Work order. All of the data below should be copied exactly as it stands.

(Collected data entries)
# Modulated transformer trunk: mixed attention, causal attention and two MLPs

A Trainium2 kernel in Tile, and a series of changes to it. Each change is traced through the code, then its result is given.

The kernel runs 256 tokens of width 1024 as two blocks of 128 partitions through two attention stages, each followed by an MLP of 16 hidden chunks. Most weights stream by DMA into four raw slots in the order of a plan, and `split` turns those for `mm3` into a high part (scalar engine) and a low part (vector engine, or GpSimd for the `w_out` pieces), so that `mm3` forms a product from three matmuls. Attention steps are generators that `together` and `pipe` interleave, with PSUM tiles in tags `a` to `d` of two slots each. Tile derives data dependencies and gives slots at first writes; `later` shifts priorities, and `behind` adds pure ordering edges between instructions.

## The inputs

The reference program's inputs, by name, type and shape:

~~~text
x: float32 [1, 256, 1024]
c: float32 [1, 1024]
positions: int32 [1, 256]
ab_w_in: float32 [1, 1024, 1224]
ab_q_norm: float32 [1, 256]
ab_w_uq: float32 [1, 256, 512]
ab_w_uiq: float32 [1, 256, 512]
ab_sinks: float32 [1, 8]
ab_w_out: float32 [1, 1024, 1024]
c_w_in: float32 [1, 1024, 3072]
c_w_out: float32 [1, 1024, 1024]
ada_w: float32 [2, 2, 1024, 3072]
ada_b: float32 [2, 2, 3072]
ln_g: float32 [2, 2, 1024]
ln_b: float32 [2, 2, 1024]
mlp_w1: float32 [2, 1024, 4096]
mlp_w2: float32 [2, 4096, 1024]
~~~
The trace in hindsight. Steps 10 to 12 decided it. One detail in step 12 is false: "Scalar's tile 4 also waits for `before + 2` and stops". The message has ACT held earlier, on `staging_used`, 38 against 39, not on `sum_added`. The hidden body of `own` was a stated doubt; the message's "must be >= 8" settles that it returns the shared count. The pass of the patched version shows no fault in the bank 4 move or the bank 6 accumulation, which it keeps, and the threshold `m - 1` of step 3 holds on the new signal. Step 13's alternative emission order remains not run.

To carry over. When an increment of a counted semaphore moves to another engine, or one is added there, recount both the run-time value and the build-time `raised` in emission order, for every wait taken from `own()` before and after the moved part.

Response.
# Modulated transformer trunk: mixed attention, causal attention and two MLPs

A Trainium2 kernel in Tile, and a series of changes to it. Each change is traced through the code, then its result is given.

The kernel runs 256 tokens of width 1024 as two blocks of 128 partitions through two attention stages, each followed by an MLP of 16 hidden chunks. Most weights stream by DMA into four raw slots in the order of a plan, and `split` turns those for `mm3` into a high part (scalar engine) and a low part (vector engine, or GpSimd for the `w_out` pieces), so that `mm3` forms a product from three matmuls. Attention steps are generators that `together` and `pipe` interleave, with PSUM tiles in tags `a` to `d` of two slots each. Tile derives data dependencies and gives slots at first writes; `later` shifts priorities, and `behind` adds pure ordering edges between instructions.

## The inputs

The reference program's inputs, by name, type and shape:

~~~text
x: float32 [1, 256, 1024]
c: float32 [1, 1024]
positions: int32 [1, 256]
ab_w_in: float32 [1, 1024, 1224]
ab_q_norm: float32 [1, 256]
ab_w_uq: float32 [1, 256, 512]
ab_w_uiq: float32 [1, 256, 512]
ab_sinks: float32 [1, 8]
ab_w_out: float32 [1, 1024, 1024]
c_w_in: float32 [1, 1024, 3072]
c_w_out: float32 [1, 1024, 1024]
ada_w: float32 [2, 2, 1024, 3072]
ada_b: float32 [2, 2, 3072]
ln_g: float32 [2, 2, 1024]
ln_b: float32 [2, 2, 1024]
mlp_w1: float32 [2, 1024, 4096]
mlp_w2: float32 [2, 4096, 1024]
~~~
The trace in hindsight. Steps 10 to 12 decided it. One detail in step 12 is false: "Scalar's tile 4 also waits for `before + 2` and stops". The message has ACT held earlier, on `staging_used`, 38 against 39, not on `sum_added`. The hidden body of `own` was a stated doubt; the message's "must be >= 8" settles that it returns the shared count. The pass of the patched version shows no fault in the bank 4 move or the bank 6 accumulation, which it keeps, and the threshold `m - 1` of step 3 holds on the new signal. Step 13's alternative emission order remains not run.

To carry over. When an increment of a counted semaphore moves to another engine, or one is added there, recount both the run-time value and the build-time `raised` in emission order, for every wait taken from `own()` before and after the moved part.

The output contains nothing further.